Dataset records:
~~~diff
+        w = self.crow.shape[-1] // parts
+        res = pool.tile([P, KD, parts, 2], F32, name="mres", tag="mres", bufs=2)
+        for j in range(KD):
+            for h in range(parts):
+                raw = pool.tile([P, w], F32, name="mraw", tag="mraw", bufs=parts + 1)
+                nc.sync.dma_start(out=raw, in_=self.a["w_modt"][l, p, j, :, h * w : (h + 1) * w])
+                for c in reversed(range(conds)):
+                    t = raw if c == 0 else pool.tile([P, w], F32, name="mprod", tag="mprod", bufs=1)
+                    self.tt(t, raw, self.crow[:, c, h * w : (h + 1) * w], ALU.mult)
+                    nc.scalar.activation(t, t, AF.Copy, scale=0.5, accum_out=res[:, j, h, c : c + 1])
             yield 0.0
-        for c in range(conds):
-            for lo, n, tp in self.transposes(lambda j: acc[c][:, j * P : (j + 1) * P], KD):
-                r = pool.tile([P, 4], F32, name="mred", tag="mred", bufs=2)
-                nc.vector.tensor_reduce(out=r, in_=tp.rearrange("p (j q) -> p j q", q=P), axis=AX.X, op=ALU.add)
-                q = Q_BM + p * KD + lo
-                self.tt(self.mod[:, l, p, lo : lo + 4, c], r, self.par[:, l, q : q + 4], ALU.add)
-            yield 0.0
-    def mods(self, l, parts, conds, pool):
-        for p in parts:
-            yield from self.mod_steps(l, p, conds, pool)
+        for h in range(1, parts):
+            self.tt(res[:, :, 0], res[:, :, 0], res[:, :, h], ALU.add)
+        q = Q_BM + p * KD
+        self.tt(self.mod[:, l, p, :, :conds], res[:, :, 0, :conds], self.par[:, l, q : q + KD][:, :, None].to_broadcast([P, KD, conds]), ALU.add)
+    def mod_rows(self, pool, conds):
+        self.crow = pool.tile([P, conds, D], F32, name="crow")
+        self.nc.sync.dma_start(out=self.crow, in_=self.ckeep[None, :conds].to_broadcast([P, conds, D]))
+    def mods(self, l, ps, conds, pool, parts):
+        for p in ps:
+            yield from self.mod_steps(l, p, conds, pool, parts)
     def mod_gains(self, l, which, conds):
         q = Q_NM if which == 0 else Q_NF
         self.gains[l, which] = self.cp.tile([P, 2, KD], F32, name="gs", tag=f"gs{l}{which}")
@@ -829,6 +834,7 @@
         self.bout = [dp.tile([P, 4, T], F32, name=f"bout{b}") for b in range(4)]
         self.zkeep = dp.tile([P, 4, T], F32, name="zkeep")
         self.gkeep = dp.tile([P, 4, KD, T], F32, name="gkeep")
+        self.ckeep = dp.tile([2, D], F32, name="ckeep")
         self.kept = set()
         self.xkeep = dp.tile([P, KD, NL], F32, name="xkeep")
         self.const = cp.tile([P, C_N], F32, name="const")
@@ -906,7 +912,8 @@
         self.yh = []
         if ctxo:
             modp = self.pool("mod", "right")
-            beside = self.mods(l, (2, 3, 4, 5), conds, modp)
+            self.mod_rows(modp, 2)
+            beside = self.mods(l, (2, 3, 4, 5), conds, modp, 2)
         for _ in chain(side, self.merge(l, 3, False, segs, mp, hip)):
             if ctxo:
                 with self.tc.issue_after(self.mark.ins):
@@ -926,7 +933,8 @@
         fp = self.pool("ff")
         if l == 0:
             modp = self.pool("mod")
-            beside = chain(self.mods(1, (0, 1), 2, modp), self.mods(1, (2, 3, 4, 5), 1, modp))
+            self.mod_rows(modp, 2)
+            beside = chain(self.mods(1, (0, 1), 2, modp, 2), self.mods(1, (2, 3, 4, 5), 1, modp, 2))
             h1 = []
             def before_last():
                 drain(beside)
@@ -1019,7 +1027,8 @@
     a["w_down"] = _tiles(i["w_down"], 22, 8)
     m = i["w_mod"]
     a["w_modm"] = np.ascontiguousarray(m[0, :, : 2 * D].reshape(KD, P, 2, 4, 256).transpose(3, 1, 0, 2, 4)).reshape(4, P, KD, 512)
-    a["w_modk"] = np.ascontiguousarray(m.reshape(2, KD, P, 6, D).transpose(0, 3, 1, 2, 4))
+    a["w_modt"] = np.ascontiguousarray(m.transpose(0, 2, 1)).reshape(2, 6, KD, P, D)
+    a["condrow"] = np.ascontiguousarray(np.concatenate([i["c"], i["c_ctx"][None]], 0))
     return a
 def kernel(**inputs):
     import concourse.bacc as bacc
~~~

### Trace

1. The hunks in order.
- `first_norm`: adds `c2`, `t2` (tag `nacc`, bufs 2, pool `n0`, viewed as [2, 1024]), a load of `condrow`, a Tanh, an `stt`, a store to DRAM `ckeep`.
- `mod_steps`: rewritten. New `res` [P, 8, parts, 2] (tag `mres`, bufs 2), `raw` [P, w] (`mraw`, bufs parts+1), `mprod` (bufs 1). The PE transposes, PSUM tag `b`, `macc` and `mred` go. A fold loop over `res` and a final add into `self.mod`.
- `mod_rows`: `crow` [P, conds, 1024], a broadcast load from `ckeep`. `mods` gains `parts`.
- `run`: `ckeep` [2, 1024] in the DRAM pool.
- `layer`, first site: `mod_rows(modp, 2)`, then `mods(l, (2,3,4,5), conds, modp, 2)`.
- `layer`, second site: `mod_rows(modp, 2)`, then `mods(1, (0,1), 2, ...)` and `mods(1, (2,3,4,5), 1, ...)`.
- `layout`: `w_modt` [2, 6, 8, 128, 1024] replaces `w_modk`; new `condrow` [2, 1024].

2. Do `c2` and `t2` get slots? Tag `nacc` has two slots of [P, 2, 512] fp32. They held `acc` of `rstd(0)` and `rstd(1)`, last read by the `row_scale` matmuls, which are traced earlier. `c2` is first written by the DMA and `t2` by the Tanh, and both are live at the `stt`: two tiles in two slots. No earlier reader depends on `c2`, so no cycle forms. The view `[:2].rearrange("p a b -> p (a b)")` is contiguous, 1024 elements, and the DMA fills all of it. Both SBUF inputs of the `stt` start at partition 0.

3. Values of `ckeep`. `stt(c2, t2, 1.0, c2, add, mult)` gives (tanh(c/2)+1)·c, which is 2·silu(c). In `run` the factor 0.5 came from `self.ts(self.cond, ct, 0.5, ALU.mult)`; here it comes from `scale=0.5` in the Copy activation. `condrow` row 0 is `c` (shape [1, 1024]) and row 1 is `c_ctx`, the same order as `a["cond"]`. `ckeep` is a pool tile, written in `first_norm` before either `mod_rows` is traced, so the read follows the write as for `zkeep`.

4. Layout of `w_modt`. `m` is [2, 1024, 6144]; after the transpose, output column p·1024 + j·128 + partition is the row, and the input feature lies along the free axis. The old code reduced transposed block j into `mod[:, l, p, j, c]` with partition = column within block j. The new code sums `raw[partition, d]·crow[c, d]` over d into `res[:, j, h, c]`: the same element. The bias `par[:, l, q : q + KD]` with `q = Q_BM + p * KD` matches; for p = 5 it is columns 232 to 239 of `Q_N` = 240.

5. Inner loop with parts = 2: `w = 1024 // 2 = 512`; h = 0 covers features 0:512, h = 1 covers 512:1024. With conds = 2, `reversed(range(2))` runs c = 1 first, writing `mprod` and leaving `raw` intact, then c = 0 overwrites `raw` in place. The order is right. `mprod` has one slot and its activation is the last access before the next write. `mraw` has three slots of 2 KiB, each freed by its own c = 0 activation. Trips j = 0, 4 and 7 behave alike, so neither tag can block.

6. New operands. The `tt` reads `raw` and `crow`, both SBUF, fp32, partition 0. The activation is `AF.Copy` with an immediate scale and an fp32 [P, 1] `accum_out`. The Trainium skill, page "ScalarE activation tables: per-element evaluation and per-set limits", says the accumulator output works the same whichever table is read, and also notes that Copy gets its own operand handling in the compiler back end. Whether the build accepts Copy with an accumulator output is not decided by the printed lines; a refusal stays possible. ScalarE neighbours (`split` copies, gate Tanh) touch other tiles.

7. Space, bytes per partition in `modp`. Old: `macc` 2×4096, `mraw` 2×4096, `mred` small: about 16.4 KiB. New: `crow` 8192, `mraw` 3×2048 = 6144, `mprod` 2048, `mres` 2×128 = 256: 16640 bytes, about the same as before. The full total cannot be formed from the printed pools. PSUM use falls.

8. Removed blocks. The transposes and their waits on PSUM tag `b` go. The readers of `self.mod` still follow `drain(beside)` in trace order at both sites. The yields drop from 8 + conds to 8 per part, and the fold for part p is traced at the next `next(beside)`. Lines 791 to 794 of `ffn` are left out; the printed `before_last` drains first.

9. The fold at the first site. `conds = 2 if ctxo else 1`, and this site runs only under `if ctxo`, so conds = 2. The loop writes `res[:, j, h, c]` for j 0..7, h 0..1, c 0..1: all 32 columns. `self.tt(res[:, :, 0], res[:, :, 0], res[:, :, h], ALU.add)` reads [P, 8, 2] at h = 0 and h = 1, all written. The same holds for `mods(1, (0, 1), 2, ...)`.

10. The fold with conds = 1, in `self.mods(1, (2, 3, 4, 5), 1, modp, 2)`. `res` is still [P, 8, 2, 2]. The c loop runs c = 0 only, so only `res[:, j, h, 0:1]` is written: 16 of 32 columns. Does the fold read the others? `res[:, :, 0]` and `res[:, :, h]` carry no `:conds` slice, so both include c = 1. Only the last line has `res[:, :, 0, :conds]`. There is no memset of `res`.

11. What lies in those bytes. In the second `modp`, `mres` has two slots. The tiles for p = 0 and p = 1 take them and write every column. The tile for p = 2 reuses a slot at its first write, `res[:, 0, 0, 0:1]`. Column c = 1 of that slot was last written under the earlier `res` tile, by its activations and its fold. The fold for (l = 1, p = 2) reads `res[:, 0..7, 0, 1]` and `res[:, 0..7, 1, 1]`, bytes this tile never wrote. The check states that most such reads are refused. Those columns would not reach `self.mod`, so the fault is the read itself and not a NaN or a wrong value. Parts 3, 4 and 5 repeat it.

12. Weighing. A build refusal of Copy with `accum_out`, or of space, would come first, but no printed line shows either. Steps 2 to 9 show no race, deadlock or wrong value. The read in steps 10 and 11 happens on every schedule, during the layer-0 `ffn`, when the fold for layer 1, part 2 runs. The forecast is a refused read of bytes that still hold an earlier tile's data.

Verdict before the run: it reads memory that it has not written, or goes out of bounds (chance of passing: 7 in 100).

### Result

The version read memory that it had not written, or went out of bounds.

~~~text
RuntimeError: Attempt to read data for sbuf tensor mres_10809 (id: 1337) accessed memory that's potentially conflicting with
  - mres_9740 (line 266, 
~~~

**Work to be completed:**
Of the entries above, repeat exactly the lines from the line with "3. Values of" through the line with "5. Inner loop", both of them included.

**Result of the exercise:**
3. Values of `ckeep`. `stt(c2, t2, 1.0, c2, add, mult)` gives (tanh(c/2)+1)·c, which is 2·silu(c). In `run` the factor 0.5 came from `self.ts(self.cond, ct, 0.5, ALU.mult)`; here it comes from `scale=0.5` in the Copy activation. `condrow` row 0 is `c` (shape [1, 1024]) and row 1 is `c_ctx`, the same order as `a["cond"]`. `ckeep` is a pool tile, written in `first_norm` before either `mod_rows` is traced, so the read follows the write as for `zkeep`.

4. Layout of `w_modt`. `m` is [2, 1024, 6144]; after the transpose, output column p·1024 + j·128 + partition is the row, and the input feature lies along the free axis. The old code reduced transposed block j into `mod[:, l, p, j, c]` with partition = column within block j. The new code sums `raw[partition, d]·crow[c, d]` over d into `res[:, j, h, c]`: the same element. The bias `par[:, l, q : q + KD]` with `q = Q_BM + p * KD` matches; for p = 5 it is columns 232 to 239 of `Q_N` = 240.

5. Inner loop with parts = 2: `w = 1024 // 2 = 512`; h = 0 covers features 0:512, h = 1 covers 512:1024. With conds = 2, `reversed(range(2))` runs c = 1 first, writing `mprod` and leaving `raw` intact, then c = 0 overwrites `raw` in place. The order is right. `mprod` has one slot and its activation is the last access before the next write. `mraw` has three slots of 2 KiB, each freed by its own c = 0 activation. Trips j = 0, 4 and 7 behave alike, so neither tag can block.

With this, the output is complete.